#### [What to work on]
From the records below, output exactly the lines running from the line containing "7. Reuse of" through the line containing "So none of these", and no others.

#### [Data listing]

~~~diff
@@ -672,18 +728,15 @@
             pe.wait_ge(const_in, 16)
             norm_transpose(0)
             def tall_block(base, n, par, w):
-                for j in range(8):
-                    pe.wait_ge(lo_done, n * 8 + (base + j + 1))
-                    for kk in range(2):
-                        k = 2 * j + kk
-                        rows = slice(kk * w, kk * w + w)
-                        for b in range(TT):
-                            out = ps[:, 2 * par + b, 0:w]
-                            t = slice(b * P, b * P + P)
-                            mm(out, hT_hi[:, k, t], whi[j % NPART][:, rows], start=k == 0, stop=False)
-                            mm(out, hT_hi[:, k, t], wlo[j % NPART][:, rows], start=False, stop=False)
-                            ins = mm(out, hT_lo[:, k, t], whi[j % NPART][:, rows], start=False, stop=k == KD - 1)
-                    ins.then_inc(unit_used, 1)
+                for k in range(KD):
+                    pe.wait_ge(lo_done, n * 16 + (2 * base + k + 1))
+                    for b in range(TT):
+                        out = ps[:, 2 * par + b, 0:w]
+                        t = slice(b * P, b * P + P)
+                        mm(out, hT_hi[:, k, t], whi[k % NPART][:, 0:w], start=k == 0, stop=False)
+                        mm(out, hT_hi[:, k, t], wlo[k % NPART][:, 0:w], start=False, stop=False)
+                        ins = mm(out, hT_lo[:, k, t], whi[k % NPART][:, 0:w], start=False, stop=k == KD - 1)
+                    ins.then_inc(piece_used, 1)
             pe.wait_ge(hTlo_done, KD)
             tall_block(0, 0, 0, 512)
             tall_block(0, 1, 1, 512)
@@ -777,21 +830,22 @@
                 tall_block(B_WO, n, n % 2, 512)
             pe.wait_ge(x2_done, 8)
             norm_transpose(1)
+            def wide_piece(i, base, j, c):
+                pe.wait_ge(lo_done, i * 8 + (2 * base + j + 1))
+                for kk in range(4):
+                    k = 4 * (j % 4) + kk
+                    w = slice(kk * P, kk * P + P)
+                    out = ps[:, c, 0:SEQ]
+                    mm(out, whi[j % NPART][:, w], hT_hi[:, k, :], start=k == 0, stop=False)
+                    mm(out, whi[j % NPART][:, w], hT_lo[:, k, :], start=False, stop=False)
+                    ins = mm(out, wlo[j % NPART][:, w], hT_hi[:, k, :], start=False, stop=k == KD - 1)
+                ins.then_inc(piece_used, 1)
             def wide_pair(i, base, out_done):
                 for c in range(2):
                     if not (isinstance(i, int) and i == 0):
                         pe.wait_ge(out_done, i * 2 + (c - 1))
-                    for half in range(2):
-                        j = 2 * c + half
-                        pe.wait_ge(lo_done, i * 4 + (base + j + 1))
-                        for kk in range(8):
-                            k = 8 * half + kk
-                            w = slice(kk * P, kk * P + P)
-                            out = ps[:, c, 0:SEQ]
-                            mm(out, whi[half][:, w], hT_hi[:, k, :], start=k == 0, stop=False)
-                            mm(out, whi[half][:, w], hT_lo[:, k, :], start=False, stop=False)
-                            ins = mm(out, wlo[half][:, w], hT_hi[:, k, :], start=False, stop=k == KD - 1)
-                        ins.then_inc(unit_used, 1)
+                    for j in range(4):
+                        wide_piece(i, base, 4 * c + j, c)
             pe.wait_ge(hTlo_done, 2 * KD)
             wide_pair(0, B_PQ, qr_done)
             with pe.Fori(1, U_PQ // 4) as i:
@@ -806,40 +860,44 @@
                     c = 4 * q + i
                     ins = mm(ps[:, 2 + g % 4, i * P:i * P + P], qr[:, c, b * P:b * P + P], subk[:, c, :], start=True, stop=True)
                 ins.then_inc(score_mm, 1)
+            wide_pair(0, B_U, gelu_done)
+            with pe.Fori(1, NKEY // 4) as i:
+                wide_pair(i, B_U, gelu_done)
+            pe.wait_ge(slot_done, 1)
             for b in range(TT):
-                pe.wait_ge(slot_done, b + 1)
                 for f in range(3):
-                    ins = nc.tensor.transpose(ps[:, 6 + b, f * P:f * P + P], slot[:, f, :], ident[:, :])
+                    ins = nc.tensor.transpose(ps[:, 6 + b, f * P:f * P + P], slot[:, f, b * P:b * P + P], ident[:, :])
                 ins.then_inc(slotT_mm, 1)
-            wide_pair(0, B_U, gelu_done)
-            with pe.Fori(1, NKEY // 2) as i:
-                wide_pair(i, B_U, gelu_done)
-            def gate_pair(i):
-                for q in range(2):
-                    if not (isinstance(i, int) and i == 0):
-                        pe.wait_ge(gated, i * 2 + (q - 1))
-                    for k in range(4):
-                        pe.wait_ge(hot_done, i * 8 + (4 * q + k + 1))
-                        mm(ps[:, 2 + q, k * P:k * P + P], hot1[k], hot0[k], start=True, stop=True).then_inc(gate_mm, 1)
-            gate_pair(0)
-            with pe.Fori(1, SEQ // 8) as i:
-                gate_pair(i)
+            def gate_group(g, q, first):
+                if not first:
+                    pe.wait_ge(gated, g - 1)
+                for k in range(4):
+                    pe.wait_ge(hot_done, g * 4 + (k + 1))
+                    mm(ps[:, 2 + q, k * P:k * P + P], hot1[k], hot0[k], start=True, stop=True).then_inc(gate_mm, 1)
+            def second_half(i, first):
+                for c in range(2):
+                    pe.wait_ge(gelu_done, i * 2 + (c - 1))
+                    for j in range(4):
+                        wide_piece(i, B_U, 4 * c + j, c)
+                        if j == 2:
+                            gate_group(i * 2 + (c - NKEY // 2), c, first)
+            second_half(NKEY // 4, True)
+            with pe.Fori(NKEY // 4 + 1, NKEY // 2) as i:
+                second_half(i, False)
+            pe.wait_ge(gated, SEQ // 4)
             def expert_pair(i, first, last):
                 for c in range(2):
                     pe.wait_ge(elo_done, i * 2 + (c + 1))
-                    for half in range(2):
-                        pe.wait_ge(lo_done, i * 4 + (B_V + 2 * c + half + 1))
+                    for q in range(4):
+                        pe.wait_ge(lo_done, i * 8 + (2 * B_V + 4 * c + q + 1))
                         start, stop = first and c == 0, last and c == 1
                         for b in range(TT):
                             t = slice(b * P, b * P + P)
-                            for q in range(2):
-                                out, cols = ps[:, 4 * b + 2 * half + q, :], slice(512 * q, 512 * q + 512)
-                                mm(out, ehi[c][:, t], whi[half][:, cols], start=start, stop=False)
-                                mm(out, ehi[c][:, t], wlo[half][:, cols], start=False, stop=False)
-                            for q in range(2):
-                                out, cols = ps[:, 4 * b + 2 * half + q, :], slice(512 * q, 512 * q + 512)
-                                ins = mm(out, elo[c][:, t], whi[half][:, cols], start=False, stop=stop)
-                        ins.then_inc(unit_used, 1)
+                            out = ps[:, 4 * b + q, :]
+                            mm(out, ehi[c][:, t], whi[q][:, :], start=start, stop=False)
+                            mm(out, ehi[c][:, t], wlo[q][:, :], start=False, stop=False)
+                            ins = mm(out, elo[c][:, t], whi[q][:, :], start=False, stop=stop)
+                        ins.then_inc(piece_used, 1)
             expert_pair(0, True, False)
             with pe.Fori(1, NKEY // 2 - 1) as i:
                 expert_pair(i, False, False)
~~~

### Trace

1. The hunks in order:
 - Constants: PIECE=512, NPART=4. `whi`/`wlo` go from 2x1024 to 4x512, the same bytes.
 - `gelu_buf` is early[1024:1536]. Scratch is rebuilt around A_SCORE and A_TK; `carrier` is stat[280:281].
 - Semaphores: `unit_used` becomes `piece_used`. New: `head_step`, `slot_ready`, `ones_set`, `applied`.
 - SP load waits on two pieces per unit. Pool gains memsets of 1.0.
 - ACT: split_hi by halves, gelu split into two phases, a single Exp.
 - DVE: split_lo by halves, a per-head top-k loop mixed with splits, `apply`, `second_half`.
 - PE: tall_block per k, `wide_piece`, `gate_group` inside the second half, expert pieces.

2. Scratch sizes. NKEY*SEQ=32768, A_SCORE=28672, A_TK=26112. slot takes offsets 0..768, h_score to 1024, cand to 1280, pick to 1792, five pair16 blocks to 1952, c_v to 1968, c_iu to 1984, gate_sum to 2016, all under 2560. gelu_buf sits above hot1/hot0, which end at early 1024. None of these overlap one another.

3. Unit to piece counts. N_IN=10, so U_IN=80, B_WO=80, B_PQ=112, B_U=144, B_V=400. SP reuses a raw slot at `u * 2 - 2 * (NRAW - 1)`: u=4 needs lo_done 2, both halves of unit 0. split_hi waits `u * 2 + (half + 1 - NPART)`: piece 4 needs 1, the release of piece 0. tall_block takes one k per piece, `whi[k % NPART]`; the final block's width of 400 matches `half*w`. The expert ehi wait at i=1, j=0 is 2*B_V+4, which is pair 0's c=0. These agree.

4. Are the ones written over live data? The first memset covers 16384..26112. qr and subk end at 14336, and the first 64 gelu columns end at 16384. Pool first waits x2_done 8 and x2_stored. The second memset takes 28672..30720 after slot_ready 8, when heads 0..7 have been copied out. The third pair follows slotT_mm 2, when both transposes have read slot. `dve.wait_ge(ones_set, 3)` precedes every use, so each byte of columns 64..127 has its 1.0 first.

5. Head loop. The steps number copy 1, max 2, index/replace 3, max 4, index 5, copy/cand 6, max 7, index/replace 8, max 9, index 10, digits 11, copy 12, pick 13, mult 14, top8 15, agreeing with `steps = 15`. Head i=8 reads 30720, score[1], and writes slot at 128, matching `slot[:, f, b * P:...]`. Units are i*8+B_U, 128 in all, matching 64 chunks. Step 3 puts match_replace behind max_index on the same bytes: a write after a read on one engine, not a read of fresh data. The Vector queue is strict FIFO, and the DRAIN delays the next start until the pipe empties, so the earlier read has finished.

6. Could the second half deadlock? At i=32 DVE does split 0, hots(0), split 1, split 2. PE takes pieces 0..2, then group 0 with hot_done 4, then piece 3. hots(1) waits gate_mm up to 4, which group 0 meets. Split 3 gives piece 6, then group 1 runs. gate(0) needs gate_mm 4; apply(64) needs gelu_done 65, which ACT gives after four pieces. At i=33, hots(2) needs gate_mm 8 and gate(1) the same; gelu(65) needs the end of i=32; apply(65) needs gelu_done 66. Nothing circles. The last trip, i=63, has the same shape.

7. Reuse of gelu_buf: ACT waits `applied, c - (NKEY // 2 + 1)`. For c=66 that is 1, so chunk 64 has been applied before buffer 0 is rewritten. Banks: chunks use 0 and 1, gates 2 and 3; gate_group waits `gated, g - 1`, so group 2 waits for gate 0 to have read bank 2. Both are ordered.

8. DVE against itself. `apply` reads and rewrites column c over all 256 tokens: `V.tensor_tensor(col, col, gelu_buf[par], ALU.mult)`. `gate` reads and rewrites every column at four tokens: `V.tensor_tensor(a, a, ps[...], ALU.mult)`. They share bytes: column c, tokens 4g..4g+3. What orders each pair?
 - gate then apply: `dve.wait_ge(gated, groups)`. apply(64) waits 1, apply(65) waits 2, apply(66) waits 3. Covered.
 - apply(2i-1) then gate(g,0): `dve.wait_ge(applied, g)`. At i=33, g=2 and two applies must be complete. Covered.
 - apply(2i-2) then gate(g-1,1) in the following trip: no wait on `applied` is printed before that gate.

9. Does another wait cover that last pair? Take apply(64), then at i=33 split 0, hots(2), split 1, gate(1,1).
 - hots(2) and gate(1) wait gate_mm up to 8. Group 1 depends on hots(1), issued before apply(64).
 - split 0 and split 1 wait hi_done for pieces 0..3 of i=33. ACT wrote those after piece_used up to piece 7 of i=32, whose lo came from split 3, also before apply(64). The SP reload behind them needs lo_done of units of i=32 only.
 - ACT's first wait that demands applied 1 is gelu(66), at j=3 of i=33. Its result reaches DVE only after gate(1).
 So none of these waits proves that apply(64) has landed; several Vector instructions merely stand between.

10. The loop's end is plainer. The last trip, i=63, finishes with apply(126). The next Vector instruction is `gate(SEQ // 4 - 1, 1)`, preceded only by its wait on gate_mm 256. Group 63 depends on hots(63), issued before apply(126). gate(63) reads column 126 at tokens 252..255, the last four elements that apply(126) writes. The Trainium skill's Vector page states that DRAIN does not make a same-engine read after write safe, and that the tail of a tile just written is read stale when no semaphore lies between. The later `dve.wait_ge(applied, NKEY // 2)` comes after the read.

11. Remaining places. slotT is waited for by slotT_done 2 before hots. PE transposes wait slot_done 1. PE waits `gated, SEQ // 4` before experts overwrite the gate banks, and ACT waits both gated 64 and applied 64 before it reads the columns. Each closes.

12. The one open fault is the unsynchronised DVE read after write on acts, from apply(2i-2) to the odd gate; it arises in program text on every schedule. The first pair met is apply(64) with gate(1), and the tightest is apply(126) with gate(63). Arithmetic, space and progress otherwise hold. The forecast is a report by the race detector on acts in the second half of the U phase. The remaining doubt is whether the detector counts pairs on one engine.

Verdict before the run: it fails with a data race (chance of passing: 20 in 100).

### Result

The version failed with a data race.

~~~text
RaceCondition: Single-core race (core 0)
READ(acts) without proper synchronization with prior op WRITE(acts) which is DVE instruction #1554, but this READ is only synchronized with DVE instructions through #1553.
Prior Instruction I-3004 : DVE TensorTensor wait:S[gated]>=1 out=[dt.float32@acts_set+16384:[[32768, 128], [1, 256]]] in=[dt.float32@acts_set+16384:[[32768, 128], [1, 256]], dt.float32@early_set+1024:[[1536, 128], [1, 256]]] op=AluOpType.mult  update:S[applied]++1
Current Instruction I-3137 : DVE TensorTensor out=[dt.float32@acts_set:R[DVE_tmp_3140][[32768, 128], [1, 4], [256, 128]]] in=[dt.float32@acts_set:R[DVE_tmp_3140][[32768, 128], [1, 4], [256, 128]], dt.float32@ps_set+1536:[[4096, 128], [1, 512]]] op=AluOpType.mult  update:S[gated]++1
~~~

#### [Your response]
7. Reuse of gelu_buf: ACT waits `applied, c - (NKEY // 2 + 1)`. For c=66 that is 1, so chunk 64 has been applied before buffer 0 is rewritten. Banks: chunks use 0 and 1, gates 2 and 3; gate_group waits `gated, g - 1`, so group 2 waits for gate 0 to have read bank 2. Both are ordered.

8. DVE against itself. `apply` reads and rewrites column c over all 256 tokens: `V.tensor_tensor(col, col, gelu_buf[par], ALU.mult)`. `gate` reads and rewrites every column at four tokens: `V.tensor_tensor(a, a, ps[...], ALU.mult)`. They share bytes: column c, tokens 4g..4g+3. What orders each pair?
 - gate then apply: `dve.wait_ge(gated, groups)`. apply(64) waits 1, apply(65) waits 2, apply(66) waits 3. Covered.
 - apply(2i-1) then gate(g,0): `dve.wait_ge(applied, g)`. At i=33, g=2 and two applies must be complete. Covered.
 - apply(2i-2) then gate(g-1,1) in the following trip: no wait on `applied` is printed before that gate.

9. Does another wait cover that last pair? Take apply(64), then at i=33 split 0, hots(2), split 1, gate(1,1).
 - hots(2) and gate(1) wait gate_mm up to 8. Group 1 depends on hots(1), issued before apply(64).
 - split 0 and split 1 wait hi_done for pieces 0..3 of i=33. ACT wrote those after piece_used up to piece 7 of i=32, whose lo came from split 3, also before apply(64). The SP reload behind them needs lo_done of units of i=32 only.
 - ACT's first wait that demands applied 1 is gelu(66), at j=3 of i=33. Its result reaches DVE only after gate(1).
 So none of these waits proves that apply(64) has landed; several Vector instructions merely stand between.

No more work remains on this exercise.